-- DATA EXTRACTS --
+===+

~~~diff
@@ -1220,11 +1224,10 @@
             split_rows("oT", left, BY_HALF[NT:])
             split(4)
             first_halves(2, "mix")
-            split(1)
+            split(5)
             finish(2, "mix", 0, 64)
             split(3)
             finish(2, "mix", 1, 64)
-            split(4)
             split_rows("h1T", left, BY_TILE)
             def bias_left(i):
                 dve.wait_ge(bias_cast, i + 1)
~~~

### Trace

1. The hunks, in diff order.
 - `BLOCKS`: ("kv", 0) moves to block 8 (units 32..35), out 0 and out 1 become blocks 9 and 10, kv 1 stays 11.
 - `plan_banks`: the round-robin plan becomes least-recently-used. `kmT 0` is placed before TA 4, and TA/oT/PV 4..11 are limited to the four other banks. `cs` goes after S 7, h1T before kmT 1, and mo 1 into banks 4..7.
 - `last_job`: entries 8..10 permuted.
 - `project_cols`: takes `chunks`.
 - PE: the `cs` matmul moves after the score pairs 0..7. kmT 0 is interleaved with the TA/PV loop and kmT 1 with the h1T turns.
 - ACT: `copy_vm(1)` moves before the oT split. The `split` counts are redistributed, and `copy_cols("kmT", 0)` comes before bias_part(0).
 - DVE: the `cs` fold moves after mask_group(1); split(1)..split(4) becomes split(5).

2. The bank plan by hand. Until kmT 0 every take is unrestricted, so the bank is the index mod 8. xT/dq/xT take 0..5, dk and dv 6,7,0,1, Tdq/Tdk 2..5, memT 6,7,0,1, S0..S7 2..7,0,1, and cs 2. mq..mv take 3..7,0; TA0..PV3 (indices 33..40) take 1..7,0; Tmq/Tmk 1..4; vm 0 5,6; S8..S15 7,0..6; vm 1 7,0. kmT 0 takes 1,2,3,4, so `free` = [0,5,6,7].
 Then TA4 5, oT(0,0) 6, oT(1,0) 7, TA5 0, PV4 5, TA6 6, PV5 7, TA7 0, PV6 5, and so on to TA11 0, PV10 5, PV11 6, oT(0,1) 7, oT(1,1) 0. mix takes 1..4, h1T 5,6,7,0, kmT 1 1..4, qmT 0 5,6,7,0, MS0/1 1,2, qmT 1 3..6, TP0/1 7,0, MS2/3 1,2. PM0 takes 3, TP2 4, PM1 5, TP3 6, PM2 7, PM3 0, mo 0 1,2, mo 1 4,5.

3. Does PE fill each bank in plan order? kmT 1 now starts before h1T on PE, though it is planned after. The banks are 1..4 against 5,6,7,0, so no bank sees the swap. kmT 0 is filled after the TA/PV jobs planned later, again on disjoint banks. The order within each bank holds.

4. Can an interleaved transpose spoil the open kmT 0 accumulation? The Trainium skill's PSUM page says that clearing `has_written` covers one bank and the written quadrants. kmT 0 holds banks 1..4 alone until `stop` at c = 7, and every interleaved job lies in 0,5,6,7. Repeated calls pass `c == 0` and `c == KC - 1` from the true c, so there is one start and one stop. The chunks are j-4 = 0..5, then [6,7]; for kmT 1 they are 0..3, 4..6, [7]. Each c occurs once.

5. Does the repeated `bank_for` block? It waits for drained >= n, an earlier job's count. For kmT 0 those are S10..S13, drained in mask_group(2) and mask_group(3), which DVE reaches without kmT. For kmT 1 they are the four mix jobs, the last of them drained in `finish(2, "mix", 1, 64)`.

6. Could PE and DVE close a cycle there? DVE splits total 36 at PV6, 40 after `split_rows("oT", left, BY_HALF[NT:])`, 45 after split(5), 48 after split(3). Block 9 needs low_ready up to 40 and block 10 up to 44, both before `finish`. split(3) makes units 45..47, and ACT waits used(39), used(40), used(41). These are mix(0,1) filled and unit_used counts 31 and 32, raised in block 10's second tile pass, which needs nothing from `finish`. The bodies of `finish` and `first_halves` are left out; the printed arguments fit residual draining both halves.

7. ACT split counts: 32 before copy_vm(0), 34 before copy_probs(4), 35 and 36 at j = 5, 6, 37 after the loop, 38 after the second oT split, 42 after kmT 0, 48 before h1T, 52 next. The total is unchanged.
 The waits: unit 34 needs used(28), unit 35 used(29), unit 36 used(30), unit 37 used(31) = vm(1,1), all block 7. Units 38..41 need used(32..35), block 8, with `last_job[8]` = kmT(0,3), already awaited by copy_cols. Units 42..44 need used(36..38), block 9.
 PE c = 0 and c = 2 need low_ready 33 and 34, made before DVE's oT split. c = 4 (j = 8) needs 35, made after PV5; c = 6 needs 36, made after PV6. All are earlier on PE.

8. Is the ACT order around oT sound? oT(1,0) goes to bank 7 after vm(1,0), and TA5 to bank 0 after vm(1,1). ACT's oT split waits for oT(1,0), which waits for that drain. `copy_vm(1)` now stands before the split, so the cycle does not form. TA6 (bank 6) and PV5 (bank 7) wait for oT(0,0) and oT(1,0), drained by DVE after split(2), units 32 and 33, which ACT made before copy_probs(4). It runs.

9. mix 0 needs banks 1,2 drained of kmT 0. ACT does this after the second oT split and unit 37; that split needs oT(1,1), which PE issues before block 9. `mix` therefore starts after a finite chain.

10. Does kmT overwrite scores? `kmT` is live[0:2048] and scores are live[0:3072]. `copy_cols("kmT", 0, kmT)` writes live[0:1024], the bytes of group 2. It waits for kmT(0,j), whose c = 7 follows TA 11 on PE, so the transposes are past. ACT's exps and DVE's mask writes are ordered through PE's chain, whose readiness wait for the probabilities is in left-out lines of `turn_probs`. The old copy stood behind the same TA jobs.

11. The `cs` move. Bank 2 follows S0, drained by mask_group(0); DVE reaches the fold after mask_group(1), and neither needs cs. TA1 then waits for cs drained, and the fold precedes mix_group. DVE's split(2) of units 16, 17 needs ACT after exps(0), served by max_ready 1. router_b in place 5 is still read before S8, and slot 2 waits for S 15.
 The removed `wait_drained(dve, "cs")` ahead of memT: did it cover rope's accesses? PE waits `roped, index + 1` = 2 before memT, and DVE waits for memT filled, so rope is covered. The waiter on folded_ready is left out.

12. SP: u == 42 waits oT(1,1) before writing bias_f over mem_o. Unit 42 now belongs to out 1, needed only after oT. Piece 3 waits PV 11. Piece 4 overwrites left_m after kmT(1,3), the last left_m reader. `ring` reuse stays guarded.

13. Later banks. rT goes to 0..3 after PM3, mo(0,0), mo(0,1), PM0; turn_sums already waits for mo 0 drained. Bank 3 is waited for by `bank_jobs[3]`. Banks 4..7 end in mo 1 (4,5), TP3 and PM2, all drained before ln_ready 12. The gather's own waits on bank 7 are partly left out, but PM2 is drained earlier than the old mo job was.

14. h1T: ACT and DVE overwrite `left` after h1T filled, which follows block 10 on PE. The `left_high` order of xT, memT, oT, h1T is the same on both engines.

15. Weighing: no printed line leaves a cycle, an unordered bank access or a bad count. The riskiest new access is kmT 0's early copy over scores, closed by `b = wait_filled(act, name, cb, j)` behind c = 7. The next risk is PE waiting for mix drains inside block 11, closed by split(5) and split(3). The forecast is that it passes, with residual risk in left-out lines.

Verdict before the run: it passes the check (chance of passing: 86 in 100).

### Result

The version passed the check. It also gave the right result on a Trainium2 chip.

+===+

-- ABOUT THIS EXERCISE --
The full listing, repeated exactly, is the expected answer.

-- FINISHED TASK --
~~~diff
@@ -1220,11 +1224,10 @@
             split_rows("oT", left, BY_HALF[NT:])
             split(4)
             first_halves(2, "mix")
-            split(1)
+            split(5)
             finish(2, "mix", 0, 64)
             split(3)
             finish(2, "mix", 1, 64)
-            split(4)
             split_rows("h1T", left, BY_TILE)
             def bias_left(i):
                 dve.wait_ge(bias_cast, i + 1)
~~~

### Trace

1. The hunks, in diff order.
 - `BLOCKS`: ("kv", 0) moves to block 8 (units 32..35), out 0 and out 1 become blocks 9 and 10, kv 1 stays 11.
 - `plan_banks`: the round-robin plan becomes least-recently-used. `kmT 0` is placed before TA 4, and TA/oT/PV 4..11 are limited to the four other banks. `cs` goes after S 7, h1T before kmT 1, and mo 1 into banks 4..7.
 - `last_job`: entries 8..10 permuted.
 - `project_cols`: takes `chunks`.
 - PE: the `cs` matmul moves after the score pairs 0..7. kmT 0 is interleaved with the TA/PV loop and kmT 1 with the h1T turns.
 - ACT: `copy_vm(1)` moves before the oT split. The `split` counts are redistributed, and `copy_cols("kmT", 0)` comes before bias_part(0).
 - DVE: the `cs` fold moves after mask_group(1); split(1)..split(4) becomes split(5).

2. The bank plan by hand. Until kmT 0 every take is unrestricted, so the bank is the index mod 8. xT/dq/xT take 0..5, dk and dv 6,7,0,1, Tdq/Tdk 2..5, memT 6,7,0,1, S0..S7 2..7,0,1, and cs 2. mq..mv take 3..7,0; TA0..PV3 (indices 33..40) take 1..7,0; Tmq/Tmk 1..4; vm 0 5,6; S8..S15 7,0..6; vm 1 7,0. kmT 0 takes 1,2,3,4, so `free` = [0,5,6,7].
 Then TA4 5, oT(0,0) 6, oT(1,0) 7, TA5 0, PV4 5, TA6 6, PV5 7, TA7 0, PV6 5, and so on to TA11 0, PV10 5, PV11 6, oT(0,1) 7, oT(1,1) 0. mix takes 1..4, h1T 5,6,7,0, kmT 1 1..4, qmT 0 5,6,7,0, MS0/1 1,2, qmT 1 3..6, TP0/1 7,0, MS2/3 1,2. PM0 takes 3, TP2 4, PM1 5, TP3 6, PM2 7, PM3 0, mo 0 1,2, mo 1 4,5.

3. Does PE fill each bank in plan order? kmT 1 now starts before h1T on PE, though it is planned after. The banks are 1..4 against 5,6,7,0, so no bank sees the swap. kmT 0 is filled after the TA/PV jobs planned later, again on disjoint banks. The order within each bank holds.

4. Can an interleaved transpose spoil the open kmT 0 accumulation? The Trainium skill's PSUM page says that clearing `has_written` covers one bank and the written quadrants. kmT 0 holds banks 1..4 alone until `stop` at c = 7, and every interleaved job lies in 0,5,6,7. Repeated calls pass `c == 0` and `c == KC - 1` from the true c, so there is one start and one stop. The chunks are j-4 = 0..5, then [6,7]; for kmT 1 they are 0..3, 4..6, [7]. Each c occurs once.

5. Does the repeated `bank_for` block? It waits for drained >= n, an earlier job's count. For kmT 0 those are S10..S13, drained in mask_group(2) and mask_group(3), which DVE reaches without kmT. For kmT 1 they are the four mix jobs, the last of them drained in `finish(2, "mix", 1, 64)`.

6. Could PE and DVE close a cycle there? DVE splits total 36 at PV6, 40 after `split_rows("oT", left, BY_HALF[NT:])`, 45 after split(5), 48 after split(3). Block 9 needs low_ready up to 40 and block 10 up to 44, both before `finish`. split(3) makes units 45..47, and ACT waits used(39), used(40), used(41). These are mix(0,1) filled and unit_used counts 31 and 32, raised in block 10's second tile pass, which needs nothing from `finish`. The bodies of `finish` and `first_halves` are left out; the printed arguments fit residual draining both halves.

7. ACT split counts: 32 before copy_vm(0), 34 before copy_probs(4), 35 and 36 at j = 5, 6, 37 after the loop, 38 after the second oT split, 42 after kmT 0, 48 before h1T, 52 next. The total is unchanged.
 The waits: unit 34 needs used(28), unit 35 used(29), unit 36 used(30), unit 37 used(31) = vm(1,1), all block 7. Units 38..41 need used(32..35), block 8, with `last_job[8]` = kmT(0,3), already awaited by copy_cols. Units 42..44 need used(36..38), block 9.
 PE c = 0 and c = 2 need low_ready 33 and 34, made before DVE's oT split. c = 4 (j = 8) needs 35, made after PV5; c = 6 needs 36, made after PV6. All are earlier on PE.

8. Is the ACT order around oT sound? oT(1,0) goes to bank 7 after vm(1,0), and TA5 to bank 0 after vm(1,1). ACT's oT split waits for oT(1,0), which waits for that drain. `copy_vm(1)` now stands before the split, so the cycle does not form. TA6 (bank 6) and PV5 (bank 7) wait for oT(0,0) and oT(1,0), drained by DVE after split(2), units 32 and 33, which ACT made before copy_probs(4). It runs.

9. mix 0 needs banks 1,2 drained of kmT 0. ACT does this after the second oT split and unit 37; that split needs oT(1,1), which PE issues before block 9. `mix` therefore starts after a finite chain.

10. Does kmT overwrite scores? `kmT` is live[0:2048] and scores are live[0:3072]. `copy_cols("kmT", 0, kmT)` writes live[0:1024], the bytes of group 2. It waits for kmT(0,j), whose c = 7 follows TA 11 on PE, so the transposes are past. ACT's exps and DVE's mask writes are ordered through PE's chain, whose readiness wait for the probabilities is in left-out lines of `turn_probs`. The old copy stood behind the same TA jobs.

11. The `cs` move. Bank 2 follows S0, drained by mask_group(0); DVE reaches the fold after mask_group(1), and neither needs cs. TA1 then waits for cs drained, and the fold precedes mix_group. DVE's split(2) of units 16, 17 needs ACT after exps(0), served by max_ready 1. router_b in place 5 is still read before S8, and slot 2 waits for S 15.
 The removed `wait_drained(dve, "cs")` ahead of memT: did it cover rope's accesses? PE waits `roped, index + 1` = 2 before memT, and DVE waits for memT filled, so rope is covered. The waiter on folded_ready is left out.

12. SP: u == 42 waits oT(1,1) before writing bias_f over mem_o. Unit 42 now belongs to out 1, needed only after oT. Piece 3 waits PV 11. Piece 4 overwrites left_m after kmT(1,3), the last left_m reader. `ring` reuse stays guarded.

13. Later banks. rT goes to 0..3 after PM3, mo(0,0), mo(0,1), PM0; turn_sums already waits for mo 0 drained. Bank 3 is waited for by `bank_jobs[3]`. Banks 4..7 end in mo 1 (4,5), TP3 and PM2, all drained before ln_ready 12. The gather's own waits on bank 7 are partly left out, but PM2 is drained earlier than the old mo job was.

14. h1T: ACT and DVE overwrite `left` after h1T filled, which follows block 10 on PE. The `left_high` order of xT, memT, oT, h1T is the same on both engines.

15. Weighing: no printed line leaves a cycle, an unordered bank access or a bad count. The riskiest new access is kmT 0's early copy over scores, closed by `b = wait_filled(act, name, cb, j)` behind c = 7. The next risk is PE waiting for mix drains inside block 11, closed by split(5) and split(3). The forecast is that it passes, with residual risk in left-out lines.

Verdict before the run: it passes the check (chance of passing: 86 in 100).

### Result

The version passed the check. It also gave the right result on a Trainium2 chip.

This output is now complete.